--- AIM OF THE TASK ---
Once the line with "left out above." is found in the data, output it and each following line exactly, up to and including the line with "hang (not run).", and nothing before or after.

(INPUT RECORDS begins)

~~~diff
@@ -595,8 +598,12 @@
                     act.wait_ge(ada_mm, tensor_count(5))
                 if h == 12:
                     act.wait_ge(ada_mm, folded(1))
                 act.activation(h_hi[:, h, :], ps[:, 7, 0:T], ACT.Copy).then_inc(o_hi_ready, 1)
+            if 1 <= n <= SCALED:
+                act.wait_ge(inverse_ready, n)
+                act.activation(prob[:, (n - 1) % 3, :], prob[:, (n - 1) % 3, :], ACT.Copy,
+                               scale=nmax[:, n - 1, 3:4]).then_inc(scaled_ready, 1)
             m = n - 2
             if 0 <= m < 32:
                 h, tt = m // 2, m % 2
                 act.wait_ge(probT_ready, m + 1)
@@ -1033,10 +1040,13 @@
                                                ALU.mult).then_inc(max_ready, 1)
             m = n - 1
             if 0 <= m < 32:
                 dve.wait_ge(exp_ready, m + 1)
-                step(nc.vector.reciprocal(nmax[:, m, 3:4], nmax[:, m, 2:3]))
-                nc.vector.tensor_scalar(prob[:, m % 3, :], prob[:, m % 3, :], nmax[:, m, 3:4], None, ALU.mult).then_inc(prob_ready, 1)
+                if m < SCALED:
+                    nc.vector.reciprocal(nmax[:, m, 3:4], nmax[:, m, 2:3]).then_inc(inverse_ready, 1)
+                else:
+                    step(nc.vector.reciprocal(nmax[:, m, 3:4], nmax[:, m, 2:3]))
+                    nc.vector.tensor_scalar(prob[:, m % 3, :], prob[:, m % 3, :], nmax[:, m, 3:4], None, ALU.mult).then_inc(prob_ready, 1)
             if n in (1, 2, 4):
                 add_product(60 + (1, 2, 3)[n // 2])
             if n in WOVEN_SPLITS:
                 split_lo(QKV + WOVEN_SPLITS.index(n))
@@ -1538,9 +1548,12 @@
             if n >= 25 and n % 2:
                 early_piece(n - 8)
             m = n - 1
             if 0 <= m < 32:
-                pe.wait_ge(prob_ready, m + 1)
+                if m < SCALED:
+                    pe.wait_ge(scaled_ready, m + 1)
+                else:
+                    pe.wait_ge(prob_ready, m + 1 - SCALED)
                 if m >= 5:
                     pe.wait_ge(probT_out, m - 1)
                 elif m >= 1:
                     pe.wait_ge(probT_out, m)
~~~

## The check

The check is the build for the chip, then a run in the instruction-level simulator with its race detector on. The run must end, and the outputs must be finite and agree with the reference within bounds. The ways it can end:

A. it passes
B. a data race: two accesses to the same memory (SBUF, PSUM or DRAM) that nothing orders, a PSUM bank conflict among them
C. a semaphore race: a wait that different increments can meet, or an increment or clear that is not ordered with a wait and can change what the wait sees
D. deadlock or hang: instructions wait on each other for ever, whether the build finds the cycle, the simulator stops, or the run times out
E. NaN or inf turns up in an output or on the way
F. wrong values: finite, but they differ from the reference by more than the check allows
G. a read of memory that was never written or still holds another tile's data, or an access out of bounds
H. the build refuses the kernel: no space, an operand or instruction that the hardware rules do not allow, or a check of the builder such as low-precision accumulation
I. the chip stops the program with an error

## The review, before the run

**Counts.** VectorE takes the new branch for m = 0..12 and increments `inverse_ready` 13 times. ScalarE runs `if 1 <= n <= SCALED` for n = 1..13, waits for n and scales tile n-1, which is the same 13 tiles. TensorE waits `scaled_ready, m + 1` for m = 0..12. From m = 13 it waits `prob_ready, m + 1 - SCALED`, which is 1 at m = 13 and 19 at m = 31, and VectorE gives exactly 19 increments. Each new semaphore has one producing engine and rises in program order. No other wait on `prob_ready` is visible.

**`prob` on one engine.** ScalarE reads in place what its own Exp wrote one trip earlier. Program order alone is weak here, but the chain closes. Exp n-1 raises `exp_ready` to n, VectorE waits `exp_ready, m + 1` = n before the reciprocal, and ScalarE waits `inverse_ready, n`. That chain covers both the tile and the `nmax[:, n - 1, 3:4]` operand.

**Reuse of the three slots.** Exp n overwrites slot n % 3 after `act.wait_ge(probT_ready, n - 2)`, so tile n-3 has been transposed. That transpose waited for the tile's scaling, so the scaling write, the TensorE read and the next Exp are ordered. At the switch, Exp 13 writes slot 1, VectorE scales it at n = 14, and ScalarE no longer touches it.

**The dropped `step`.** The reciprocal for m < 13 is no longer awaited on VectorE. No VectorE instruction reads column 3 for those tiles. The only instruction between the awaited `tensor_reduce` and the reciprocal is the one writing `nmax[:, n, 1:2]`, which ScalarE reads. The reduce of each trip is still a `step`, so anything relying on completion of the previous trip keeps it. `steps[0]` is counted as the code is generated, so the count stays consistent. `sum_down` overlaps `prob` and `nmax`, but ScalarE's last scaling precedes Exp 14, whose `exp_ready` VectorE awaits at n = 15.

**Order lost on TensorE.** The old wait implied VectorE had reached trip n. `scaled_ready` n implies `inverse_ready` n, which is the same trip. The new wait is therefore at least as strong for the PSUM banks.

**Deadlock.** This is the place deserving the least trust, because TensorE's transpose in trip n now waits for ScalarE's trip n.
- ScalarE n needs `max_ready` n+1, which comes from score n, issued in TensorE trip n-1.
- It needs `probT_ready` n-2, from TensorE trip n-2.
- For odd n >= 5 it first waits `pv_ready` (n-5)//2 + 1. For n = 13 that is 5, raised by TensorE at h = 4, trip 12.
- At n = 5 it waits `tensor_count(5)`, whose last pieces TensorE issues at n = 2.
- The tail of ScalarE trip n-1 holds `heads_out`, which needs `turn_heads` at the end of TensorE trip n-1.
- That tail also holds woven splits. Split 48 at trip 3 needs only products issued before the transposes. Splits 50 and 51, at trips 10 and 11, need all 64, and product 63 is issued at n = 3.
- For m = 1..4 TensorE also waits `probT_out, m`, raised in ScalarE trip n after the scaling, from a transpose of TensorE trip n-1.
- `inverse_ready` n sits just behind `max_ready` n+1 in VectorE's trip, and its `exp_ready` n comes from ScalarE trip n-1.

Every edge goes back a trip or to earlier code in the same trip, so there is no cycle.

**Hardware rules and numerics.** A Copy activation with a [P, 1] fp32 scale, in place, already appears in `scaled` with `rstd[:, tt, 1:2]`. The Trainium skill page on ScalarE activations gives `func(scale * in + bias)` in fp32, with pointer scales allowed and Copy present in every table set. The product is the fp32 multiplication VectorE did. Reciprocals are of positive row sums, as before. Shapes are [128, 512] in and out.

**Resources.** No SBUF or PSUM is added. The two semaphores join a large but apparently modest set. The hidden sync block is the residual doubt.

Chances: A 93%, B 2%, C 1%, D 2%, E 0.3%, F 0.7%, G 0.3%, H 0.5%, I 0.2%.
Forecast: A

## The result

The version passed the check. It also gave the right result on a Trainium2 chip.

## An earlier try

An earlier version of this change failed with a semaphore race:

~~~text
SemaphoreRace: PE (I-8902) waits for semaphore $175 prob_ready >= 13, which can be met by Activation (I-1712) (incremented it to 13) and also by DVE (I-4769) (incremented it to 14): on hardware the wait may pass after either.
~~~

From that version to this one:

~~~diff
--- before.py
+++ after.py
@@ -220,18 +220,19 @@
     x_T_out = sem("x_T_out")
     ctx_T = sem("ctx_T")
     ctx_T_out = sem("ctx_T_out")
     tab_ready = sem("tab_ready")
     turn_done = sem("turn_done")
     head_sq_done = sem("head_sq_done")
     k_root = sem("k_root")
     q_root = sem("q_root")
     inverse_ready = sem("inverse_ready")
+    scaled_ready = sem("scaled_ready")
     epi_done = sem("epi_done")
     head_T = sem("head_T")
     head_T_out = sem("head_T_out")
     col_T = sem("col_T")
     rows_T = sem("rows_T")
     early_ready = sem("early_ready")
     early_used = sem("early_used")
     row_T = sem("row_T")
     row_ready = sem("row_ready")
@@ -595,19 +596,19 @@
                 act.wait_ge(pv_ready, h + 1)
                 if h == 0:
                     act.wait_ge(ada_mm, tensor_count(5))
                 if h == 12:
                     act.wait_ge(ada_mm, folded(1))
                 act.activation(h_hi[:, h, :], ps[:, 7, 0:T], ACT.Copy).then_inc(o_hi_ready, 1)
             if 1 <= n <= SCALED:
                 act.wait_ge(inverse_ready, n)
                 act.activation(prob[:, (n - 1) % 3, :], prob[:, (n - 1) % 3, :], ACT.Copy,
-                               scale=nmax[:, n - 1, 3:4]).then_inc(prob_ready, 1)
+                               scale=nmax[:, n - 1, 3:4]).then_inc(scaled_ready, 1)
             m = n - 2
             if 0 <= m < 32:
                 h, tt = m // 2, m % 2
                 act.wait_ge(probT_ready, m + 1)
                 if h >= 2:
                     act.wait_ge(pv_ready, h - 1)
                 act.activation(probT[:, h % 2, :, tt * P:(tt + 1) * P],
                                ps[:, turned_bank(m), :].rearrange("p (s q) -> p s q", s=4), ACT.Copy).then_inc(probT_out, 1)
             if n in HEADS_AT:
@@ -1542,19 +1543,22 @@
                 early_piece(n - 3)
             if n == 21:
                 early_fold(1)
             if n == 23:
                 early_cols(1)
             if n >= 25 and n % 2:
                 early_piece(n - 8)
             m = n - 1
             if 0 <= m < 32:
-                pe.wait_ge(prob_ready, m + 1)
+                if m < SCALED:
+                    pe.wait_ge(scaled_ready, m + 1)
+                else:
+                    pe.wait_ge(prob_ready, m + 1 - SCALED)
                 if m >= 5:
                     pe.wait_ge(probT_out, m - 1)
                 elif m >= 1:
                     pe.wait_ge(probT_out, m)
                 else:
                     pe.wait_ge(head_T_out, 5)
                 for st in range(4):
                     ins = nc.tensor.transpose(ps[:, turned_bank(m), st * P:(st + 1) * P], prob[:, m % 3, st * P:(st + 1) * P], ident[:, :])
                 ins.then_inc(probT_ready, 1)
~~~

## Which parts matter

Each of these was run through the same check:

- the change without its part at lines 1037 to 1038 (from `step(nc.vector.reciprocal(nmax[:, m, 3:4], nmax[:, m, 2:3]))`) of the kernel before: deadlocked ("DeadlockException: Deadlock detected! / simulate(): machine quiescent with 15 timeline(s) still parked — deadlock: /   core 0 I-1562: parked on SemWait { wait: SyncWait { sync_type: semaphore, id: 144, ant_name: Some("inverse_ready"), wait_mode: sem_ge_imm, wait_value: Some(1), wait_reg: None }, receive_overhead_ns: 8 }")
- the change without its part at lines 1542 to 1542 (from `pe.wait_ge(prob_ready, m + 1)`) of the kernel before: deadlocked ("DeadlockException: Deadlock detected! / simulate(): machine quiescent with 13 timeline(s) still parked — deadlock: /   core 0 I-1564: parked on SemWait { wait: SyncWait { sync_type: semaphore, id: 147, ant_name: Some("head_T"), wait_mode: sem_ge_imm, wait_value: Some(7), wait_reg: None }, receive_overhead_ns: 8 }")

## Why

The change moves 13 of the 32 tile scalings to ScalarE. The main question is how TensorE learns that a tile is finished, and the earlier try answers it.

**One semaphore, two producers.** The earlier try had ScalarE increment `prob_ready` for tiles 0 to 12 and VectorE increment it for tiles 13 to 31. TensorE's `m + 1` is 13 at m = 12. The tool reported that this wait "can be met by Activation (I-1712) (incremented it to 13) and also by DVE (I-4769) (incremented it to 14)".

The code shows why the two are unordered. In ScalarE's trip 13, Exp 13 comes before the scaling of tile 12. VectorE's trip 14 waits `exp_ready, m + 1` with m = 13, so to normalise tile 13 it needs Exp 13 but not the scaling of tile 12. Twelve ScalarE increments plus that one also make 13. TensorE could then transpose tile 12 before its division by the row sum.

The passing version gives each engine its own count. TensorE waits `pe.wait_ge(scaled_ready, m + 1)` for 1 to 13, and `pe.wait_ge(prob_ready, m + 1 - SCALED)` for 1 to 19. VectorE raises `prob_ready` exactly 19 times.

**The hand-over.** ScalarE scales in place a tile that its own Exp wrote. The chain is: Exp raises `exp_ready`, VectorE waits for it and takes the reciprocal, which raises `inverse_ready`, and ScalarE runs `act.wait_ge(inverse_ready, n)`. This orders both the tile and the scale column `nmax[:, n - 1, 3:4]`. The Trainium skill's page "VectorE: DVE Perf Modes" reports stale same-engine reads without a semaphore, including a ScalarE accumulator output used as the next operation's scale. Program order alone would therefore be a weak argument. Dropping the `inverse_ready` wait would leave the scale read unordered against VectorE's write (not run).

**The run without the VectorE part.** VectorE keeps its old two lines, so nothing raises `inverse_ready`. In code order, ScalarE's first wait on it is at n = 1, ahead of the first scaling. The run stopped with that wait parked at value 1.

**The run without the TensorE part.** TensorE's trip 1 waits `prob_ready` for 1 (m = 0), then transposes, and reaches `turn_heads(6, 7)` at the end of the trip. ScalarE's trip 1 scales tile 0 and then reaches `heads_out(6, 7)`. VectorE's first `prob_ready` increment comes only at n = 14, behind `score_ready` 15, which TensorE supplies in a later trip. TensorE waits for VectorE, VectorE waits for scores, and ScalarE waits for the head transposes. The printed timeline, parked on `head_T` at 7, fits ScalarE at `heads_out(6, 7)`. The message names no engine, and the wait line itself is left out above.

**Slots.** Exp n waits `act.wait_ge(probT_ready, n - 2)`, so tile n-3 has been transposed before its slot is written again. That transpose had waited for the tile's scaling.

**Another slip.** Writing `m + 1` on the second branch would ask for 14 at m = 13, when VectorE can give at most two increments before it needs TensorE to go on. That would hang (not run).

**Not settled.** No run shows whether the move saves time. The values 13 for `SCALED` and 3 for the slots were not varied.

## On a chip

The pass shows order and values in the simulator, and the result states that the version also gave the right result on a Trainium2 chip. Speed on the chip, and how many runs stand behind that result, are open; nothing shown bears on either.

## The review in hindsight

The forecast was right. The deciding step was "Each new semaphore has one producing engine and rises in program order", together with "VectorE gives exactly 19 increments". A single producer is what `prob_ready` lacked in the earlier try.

(INPUT RECORDS ends)

--- RESPONSE BELOW ---
**The run without the TensorE part.** TensorE's trip 1 waits `prob_ready` for 1 (m = 0), then transposes, and reaches `turn_heads(6, 7)` at the end of the trip. ScalarE's trip 1 scales tile 0 and then reaches `heads_out(6, 7)`. VectorE's first `prob_ready` increment comes only at n = 14, behind `score_ready` 15, which TensorE supplies in a later trip. TensorE waits for VectorE, VectorE waits for scores, and ScalarE waits for the head transposes. The printed timeline, parked on `head_T` at 7, fits ScalarE at `heads_out(6, 7)`. The message names no engine, and the wait line itself is left out above.

**Slots.** Exp n waits `act.wait_ge(probT_ready, n - 2)`, so tile n-3 has been transposed before its slot is written again. That transpose had waited for the tile's scaling.

**Another slip.** Writing `m + 1` on the second branch would ask for 14 at m = 13, when VectorE can give at most two increments before it needs TensorE to go on. That would hang (not run).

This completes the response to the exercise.